For the entries below, repeat exactly each line starting with the one that contains "probs_transpose(u)" and going on through the one that contains "pe.matmul(bank(2)[:, 256:256 +", and no others.

RECORDS SHOWN:
>>>

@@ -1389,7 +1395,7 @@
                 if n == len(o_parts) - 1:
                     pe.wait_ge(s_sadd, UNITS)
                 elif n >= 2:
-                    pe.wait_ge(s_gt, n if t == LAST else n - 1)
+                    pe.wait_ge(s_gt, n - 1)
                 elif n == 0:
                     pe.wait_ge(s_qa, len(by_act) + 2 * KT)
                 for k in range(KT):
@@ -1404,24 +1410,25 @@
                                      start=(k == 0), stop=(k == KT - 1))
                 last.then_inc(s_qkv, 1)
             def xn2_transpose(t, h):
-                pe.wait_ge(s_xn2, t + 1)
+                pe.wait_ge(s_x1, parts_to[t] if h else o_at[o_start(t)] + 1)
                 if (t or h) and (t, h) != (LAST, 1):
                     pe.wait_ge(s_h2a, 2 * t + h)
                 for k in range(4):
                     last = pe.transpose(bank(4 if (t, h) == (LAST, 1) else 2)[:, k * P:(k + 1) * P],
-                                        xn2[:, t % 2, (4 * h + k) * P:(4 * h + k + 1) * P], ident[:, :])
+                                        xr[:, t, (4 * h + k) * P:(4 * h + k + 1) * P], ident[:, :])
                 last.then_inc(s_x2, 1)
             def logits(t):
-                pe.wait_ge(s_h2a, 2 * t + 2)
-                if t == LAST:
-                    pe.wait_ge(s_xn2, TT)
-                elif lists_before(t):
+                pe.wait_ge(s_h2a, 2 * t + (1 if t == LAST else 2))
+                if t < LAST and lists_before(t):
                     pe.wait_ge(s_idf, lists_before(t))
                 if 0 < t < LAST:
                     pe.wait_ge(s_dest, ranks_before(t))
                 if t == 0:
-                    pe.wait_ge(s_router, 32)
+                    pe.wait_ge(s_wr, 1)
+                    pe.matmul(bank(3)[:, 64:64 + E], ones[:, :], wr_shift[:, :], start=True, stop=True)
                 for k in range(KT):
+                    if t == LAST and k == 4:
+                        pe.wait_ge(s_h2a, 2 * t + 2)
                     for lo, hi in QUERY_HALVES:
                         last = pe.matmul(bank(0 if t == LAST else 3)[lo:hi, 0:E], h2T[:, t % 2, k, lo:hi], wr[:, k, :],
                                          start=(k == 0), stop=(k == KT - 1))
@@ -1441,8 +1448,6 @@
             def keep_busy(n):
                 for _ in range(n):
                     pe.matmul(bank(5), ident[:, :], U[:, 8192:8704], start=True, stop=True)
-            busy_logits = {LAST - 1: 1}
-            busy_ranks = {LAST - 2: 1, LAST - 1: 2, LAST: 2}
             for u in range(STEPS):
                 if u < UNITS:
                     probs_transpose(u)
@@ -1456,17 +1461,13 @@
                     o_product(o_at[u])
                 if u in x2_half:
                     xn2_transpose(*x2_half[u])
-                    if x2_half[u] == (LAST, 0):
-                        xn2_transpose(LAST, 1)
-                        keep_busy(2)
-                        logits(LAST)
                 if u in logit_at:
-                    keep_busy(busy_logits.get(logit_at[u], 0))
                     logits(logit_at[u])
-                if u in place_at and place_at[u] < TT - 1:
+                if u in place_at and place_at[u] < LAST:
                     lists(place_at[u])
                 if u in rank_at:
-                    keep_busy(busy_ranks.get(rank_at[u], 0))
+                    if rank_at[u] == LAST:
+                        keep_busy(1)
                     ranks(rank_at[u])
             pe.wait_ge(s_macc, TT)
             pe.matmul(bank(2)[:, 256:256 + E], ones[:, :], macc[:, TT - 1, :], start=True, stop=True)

<<<
>>>

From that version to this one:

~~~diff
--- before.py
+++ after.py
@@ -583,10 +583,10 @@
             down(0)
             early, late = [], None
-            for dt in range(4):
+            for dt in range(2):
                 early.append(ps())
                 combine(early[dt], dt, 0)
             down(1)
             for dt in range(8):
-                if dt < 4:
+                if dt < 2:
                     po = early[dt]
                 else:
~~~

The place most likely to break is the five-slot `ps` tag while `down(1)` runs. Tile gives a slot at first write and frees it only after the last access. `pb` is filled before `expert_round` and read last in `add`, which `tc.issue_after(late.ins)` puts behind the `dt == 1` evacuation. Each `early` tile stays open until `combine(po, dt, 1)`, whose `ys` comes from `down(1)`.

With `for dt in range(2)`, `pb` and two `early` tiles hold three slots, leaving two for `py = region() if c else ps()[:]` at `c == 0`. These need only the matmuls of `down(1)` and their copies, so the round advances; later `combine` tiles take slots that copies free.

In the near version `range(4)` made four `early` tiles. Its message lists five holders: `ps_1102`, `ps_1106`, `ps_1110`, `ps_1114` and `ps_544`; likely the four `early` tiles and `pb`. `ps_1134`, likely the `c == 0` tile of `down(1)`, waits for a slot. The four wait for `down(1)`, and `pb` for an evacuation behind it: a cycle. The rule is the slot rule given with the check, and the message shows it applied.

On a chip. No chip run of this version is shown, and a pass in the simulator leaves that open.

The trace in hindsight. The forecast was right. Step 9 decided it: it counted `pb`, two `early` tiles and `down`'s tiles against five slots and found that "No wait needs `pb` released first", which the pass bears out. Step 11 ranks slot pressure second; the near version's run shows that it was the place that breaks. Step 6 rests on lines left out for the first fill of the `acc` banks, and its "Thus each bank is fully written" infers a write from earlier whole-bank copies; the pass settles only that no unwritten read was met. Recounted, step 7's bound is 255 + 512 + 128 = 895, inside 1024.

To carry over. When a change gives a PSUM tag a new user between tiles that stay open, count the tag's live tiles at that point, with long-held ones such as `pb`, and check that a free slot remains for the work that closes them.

<<<

RESULT OF THIS EXERCISE:
                     probs_transpose(u)
@@ -1456,17 +1461,13 @@
                     o_product(o_at[u])
                 if u in x2_half:
                     xn2_transpose(*x2_half[u])
-                    if x2_half[u] == (LAST, 0):
-                        xn2_transpose(LAST, 1)
-                        keep_busy(2)
-                        logits(LAST)
                 if u in logit_at:
-                    keep_busy(busy_logits.get(logit_at[u], 0))
                     logits(logit_at[u])
-                if u in place_at and place_at[u] < TT - 1:
+                if u in place_at and place_at[u] < LAST:
                     lists(place_at[u])
                 if u in rank_at:
-                    keep_busy(busy_ranks.get(rank_at[u], 0))
+                    if rank_at[u] == LAST:
+                        keep_busy(1)
                     ranks(rank_at[u])
             pe.wait_ge(s_macc, TT)
             pe.matmul(bank(2)[:, 256:256 + E], ones[:, :], macc[:, TT - 1, :], start=True, stop=True)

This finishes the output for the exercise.